**The problem**. Note how many lines in the entries below contain the string "rearrange", and answer with that number and no other text.

**Working data**.
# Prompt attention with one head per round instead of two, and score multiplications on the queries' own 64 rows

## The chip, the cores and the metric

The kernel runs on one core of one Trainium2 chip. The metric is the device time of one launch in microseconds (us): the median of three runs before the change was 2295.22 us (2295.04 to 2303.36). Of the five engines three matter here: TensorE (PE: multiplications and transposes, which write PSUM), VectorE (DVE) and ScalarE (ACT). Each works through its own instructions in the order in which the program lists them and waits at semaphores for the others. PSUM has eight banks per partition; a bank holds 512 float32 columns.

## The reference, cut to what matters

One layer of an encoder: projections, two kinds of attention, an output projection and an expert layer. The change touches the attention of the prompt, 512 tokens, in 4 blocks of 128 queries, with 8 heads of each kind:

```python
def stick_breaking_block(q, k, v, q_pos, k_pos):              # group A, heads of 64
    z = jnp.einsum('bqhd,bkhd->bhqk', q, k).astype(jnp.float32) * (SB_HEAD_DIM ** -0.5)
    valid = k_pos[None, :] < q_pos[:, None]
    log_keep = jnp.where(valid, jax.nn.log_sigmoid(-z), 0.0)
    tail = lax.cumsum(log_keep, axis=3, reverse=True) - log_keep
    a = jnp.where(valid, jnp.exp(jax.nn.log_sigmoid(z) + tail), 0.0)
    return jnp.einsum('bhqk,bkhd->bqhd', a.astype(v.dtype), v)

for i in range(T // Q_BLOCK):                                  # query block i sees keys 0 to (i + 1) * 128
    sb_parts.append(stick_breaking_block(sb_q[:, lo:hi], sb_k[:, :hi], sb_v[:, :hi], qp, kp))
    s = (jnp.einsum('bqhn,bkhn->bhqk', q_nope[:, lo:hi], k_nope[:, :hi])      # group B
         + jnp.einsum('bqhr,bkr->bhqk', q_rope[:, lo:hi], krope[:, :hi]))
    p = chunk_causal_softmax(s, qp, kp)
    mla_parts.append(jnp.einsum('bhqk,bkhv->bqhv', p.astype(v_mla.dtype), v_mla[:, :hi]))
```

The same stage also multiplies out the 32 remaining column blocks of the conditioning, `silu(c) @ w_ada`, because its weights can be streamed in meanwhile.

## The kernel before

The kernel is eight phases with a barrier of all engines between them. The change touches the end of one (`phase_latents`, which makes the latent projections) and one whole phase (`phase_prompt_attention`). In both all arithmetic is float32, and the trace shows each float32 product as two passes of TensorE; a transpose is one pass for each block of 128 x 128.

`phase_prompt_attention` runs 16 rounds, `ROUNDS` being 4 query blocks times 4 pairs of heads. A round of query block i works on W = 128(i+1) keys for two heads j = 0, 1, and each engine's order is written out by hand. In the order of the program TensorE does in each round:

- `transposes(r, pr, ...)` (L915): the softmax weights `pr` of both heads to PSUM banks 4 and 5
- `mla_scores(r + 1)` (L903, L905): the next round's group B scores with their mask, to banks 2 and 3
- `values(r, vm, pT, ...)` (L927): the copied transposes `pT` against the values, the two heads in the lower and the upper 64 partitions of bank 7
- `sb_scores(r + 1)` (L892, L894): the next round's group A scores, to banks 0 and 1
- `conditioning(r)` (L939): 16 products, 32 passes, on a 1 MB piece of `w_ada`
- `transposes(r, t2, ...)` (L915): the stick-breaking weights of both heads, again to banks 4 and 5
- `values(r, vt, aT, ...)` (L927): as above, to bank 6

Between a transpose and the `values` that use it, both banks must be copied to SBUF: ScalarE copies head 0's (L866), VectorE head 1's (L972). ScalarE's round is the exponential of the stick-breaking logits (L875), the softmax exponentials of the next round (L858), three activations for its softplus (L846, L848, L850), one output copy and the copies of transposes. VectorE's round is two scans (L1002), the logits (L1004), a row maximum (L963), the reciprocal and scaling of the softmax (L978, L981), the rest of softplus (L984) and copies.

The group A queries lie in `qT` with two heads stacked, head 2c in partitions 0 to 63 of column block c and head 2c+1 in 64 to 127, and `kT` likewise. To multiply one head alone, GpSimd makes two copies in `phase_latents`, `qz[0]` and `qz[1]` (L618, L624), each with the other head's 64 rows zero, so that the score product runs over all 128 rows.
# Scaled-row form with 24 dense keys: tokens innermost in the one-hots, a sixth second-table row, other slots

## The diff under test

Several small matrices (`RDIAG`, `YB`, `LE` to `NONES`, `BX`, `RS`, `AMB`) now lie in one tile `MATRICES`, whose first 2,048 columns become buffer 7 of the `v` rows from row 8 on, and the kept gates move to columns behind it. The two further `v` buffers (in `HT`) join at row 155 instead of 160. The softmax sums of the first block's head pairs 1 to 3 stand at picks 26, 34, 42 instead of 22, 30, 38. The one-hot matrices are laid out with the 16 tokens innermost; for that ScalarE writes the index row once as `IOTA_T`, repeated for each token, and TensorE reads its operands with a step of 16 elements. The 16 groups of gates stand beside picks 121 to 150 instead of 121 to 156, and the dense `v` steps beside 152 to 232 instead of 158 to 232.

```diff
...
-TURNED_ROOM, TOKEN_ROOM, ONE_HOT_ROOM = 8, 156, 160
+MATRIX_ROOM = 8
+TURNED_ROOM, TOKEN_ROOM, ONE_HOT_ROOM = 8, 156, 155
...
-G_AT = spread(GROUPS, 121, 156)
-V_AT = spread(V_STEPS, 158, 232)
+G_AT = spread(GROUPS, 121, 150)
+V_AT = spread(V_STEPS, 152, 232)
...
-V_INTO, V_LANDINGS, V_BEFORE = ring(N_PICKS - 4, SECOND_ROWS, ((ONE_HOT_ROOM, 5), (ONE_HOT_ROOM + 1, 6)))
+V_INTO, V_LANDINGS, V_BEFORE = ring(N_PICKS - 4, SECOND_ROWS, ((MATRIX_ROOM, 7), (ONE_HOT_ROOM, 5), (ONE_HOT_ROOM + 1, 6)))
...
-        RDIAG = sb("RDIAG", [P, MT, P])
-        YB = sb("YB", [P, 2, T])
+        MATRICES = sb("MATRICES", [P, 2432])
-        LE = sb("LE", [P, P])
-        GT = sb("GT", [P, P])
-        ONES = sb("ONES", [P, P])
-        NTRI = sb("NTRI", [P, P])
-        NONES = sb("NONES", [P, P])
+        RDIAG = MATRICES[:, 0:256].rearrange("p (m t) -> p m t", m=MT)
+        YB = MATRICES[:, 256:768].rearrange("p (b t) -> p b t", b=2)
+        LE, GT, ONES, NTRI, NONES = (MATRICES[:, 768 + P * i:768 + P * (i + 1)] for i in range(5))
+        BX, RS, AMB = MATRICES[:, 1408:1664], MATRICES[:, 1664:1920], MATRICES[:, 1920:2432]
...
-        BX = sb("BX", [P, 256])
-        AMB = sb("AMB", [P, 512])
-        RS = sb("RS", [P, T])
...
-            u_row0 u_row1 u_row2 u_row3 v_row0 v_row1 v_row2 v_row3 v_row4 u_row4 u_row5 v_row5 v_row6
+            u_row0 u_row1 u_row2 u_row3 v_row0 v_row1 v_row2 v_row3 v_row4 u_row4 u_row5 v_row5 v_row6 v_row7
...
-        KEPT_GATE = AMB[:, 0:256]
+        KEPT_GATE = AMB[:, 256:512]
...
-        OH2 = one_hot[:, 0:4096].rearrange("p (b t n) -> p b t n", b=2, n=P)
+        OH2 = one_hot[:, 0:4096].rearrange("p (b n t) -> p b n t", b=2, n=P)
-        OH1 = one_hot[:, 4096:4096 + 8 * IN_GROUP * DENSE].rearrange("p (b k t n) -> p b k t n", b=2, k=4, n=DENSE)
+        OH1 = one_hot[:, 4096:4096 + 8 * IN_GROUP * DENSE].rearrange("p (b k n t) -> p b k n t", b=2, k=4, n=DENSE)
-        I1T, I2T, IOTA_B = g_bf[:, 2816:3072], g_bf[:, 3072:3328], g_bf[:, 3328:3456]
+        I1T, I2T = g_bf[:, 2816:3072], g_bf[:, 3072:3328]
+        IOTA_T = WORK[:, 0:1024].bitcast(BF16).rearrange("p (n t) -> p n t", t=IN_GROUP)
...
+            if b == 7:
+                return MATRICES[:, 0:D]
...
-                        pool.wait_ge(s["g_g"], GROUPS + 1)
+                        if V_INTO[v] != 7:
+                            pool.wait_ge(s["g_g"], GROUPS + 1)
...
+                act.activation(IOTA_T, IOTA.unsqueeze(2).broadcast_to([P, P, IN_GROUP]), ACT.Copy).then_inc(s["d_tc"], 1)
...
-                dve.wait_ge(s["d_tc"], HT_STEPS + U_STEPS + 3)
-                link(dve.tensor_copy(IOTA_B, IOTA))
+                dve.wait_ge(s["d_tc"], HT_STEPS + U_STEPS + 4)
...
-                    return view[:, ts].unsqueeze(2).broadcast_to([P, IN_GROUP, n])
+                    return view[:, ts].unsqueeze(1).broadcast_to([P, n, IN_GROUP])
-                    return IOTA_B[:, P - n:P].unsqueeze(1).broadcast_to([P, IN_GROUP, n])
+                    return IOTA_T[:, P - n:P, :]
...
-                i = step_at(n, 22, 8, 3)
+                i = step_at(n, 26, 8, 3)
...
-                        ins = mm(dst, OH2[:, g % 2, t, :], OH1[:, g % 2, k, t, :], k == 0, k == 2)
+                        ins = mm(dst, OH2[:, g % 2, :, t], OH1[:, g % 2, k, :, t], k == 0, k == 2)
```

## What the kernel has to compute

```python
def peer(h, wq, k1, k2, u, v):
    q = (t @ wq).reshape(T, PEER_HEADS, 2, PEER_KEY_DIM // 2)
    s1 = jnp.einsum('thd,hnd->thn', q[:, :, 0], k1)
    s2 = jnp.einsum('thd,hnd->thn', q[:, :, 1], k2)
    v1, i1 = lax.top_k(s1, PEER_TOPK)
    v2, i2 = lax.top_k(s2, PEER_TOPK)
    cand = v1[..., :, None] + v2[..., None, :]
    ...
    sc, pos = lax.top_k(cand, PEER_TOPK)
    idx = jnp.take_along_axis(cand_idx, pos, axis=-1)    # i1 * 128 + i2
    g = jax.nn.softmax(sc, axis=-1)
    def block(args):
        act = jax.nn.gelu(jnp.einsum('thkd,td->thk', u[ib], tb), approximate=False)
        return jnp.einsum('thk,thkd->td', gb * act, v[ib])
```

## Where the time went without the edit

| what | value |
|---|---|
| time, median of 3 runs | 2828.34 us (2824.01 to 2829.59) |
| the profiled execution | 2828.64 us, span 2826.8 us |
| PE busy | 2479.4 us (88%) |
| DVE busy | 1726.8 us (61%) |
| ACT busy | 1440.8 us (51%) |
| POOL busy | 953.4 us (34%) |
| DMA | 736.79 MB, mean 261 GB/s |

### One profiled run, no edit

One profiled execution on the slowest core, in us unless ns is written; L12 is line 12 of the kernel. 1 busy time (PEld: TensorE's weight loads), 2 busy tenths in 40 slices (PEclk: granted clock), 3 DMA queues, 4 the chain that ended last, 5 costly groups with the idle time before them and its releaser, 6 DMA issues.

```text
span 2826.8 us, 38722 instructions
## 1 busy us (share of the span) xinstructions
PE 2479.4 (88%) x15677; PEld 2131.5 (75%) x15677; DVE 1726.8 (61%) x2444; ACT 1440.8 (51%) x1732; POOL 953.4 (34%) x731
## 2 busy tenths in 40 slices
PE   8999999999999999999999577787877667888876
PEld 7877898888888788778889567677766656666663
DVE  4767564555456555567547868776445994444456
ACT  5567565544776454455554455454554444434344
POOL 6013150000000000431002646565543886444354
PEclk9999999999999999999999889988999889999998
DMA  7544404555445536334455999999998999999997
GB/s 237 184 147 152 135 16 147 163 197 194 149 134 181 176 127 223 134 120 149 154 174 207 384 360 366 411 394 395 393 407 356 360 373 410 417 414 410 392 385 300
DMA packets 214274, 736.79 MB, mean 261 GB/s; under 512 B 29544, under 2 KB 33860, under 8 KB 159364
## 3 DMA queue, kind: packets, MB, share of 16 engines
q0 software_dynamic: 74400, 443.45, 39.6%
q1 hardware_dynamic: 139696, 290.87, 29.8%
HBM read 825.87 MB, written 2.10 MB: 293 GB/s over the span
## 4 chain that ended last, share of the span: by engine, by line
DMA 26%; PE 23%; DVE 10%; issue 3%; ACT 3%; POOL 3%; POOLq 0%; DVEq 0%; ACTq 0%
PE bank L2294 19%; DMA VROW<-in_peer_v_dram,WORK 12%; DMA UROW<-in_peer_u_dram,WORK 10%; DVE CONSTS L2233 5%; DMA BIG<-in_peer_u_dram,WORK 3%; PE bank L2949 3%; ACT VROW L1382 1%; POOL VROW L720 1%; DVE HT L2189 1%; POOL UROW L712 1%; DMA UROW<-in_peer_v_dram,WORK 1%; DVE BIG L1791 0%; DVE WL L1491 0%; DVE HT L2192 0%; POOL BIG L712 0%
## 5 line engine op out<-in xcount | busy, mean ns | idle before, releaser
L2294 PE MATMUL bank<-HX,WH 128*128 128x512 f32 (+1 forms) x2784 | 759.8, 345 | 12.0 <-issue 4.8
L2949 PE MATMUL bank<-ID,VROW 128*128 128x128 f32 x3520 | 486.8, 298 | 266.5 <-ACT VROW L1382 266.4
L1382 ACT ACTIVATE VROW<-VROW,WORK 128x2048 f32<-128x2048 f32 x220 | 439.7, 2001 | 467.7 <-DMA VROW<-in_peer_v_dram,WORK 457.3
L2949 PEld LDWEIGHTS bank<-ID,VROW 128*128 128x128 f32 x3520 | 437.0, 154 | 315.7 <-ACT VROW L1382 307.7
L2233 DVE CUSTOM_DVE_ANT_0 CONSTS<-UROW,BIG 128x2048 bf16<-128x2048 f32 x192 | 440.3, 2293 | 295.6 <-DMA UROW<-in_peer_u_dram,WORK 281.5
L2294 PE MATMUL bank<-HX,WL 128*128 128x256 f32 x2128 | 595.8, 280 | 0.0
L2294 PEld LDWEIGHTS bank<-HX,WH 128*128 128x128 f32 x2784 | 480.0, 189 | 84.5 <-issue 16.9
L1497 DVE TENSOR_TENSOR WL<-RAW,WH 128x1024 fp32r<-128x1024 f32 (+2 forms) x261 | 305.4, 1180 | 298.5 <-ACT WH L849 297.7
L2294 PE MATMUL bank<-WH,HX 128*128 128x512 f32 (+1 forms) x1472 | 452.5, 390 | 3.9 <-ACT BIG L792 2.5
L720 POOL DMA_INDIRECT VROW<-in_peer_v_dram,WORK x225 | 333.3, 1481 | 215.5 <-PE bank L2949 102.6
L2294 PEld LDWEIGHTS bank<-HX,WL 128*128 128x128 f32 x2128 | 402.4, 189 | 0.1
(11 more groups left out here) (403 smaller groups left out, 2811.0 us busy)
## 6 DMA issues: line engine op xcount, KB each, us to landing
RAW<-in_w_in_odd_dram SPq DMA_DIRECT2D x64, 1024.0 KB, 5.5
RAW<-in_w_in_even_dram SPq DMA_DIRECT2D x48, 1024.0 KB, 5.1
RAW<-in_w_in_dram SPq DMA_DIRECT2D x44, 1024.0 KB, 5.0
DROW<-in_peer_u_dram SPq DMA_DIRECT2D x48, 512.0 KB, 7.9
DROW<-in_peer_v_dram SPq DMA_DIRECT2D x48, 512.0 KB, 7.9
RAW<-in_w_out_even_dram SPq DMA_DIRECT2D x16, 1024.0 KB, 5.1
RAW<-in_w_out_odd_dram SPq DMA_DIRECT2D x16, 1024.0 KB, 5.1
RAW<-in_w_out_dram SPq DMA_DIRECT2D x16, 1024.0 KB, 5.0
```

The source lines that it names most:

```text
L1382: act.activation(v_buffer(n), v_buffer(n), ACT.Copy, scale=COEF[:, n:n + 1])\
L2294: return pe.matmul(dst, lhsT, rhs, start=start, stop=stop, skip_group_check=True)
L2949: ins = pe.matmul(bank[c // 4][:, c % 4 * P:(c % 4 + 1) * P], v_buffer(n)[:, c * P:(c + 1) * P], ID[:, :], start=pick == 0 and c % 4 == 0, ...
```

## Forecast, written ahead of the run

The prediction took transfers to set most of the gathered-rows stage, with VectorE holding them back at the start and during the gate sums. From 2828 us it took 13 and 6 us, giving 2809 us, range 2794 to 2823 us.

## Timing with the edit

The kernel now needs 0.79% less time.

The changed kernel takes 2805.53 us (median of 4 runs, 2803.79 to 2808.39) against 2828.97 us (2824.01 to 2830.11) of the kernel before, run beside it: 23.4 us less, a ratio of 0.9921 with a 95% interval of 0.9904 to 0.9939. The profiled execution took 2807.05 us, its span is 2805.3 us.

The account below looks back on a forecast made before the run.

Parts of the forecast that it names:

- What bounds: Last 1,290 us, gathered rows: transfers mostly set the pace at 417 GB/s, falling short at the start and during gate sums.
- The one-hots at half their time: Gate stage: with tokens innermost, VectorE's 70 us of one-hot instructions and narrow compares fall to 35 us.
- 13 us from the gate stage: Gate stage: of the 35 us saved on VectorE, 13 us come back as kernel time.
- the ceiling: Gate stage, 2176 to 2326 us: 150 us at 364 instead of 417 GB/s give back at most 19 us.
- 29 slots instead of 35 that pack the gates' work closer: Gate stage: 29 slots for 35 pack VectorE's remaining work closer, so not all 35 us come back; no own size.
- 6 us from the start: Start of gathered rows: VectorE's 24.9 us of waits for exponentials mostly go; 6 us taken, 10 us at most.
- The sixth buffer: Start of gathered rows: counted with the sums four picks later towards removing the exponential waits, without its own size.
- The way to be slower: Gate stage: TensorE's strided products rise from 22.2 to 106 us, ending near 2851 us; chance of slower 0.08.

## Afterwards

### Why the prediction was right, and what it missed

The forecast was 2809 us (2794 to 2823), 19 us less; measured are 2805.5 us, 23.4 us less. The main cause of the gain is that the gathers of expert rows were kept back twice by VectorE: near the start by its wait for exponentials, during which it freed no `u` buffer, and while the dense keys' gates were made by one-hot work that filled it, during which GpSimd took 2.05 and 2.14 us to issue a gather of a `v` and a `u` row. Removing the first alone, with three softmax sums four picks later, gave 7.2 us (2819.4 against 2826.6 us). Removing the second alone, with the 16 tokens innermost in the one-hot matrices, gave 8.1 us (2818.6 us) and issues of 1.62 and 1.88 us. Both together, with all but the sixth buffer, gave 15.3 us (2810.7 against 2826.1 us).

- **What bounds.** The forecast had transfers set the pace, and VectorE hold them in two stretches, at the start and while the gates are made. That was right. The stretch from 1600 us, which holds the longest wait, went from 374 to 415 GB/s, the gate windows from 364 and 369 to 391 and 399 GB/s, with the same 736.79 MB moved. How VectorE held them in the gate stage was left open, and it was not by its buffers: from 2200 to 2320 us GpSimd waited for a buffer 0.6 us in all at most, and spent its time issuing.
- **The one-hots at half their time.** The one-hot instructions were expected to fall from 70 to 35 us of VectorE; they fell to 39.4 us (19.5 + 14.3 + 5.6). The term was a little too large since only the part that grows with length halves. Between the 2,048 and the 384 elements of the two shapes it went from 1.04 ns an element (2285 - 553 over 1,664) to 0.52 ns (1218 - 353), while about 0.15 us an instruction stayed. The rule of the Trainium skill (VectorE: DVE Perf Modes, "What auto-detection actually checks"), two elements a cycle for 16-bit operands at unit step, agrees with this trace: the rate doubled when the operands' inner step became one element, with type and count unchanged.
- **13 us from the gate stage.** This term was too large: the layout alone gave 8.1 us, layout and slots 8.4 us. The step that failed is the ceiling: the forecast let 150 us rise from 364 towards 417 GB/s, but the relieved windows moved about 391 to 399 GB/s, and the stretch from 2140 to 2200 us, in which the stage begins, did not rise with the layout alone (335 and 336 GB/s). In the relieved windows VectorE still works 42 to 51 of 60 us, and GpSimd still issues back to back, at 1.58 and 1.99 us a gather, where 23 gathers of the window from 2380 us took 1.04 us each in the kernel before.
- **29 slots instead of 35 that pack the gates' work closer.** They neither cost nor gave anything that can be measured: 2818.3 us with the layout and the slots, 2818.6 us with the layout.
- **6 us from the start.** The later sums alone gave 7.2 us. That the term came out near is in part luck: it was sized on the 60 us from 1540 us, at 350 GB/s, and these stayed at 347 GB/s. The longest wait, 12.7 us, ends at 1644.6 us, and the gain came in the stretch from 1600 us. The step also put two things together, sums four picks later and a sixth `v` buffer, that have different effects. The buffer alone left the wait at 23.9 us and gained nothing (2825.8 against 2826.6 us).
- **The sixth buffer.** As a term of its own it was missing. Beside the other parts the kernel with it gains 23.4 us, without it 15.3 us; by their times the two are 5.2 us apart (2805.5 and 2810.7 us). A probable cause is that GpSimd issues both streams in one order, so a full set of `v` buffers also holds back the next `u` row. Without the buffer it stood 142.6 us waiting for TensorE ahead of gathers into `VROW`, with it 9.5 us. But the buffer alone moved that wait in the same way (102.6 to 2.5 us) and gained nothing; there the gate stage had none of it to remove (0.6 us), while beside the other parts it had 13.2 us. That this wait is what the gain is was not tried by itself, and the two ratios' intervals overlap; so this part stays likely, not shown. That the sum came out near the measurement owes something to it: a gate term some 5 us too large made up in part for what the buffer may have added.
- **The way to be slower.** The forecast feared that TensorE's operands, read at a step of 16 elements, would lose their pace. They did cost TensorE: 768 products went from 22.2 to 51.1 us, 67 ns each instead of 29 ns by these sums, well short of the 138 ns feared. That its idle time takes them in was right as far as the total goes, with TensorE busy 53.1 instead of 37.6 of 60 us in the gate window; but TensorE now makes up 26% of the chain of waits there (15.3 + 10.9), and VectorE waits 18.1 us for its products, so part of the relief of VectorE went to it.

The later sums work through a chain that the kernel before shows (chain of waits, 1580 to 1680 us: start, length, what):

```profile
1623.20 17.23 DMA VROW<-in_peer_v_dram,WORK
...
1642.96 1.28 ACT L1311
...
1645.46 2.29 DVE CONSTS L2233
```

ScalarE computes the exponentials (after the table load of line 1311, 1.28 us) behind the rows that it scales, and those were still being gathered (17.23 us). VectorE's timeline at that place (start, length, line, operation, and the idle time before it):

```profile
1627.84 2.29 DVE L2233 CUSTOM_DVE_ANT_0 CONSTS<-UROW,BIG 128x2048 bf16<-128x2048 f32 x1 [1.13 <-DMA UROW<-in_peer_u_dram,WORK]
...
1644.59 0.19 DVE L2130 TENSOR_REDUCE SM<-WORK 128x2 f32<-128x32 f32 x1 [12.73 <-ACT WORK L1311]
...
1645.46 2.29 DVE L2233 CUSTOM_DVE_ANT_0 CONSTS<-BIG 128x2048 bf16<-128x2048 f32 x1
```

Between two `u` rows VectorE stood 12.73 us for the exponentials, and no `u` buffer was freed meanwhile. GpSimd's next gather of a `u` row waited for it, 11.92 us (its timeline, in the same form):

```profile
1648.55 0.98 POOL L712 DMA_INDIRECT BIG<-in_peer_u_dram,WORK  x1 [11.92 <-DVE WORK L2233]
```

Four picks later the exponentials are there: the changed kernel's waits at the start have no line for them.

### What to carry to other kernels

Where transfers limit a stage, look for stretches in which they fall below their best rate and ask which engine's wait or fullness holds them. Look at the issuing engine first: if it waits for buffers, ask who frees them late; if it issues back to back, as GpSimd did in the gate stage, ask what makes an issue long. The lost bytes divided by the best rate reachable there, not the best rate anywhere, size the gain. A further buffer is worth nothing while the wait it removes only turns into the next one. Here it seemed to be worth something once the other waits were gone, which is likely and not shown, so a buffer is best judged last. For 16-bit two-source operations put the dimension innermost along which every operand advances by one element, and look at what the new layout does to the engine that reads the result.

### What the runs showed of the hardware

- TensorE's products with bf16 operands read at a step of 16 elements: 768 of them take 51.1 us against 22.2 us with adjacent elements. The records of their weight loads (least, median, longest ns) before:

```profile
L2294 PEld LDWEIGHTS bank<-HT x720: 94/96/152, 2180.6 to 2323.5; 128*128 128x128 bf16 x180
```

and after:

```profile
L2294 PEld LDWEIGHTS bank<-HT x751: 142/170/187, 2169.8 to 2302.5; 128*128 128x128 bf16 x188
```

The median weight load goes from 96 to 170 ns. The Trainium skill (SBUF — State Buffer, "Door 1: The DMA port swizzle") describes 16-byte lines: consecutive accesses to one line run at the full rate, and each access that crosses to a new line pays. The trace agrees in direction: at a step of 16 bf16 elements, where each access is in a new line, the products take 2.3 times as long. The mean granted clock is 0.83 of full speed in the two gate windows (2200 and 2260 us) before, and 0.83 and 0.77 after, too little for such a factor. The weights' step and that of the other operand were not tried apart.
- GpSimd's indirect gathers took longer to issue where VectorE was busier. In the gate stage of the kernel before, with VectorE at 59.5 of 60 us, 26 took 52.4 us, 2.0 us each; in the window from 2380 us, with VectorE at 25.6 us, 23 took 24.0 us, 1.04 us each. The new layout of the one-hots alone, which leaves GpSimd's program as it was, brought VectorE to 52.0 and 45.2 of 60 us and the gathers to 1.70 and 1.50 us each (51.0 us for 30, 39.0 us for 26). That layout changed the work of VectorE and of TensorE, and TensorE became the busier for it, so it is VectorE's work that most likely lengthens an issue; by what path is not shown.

**Completed exercise**. 7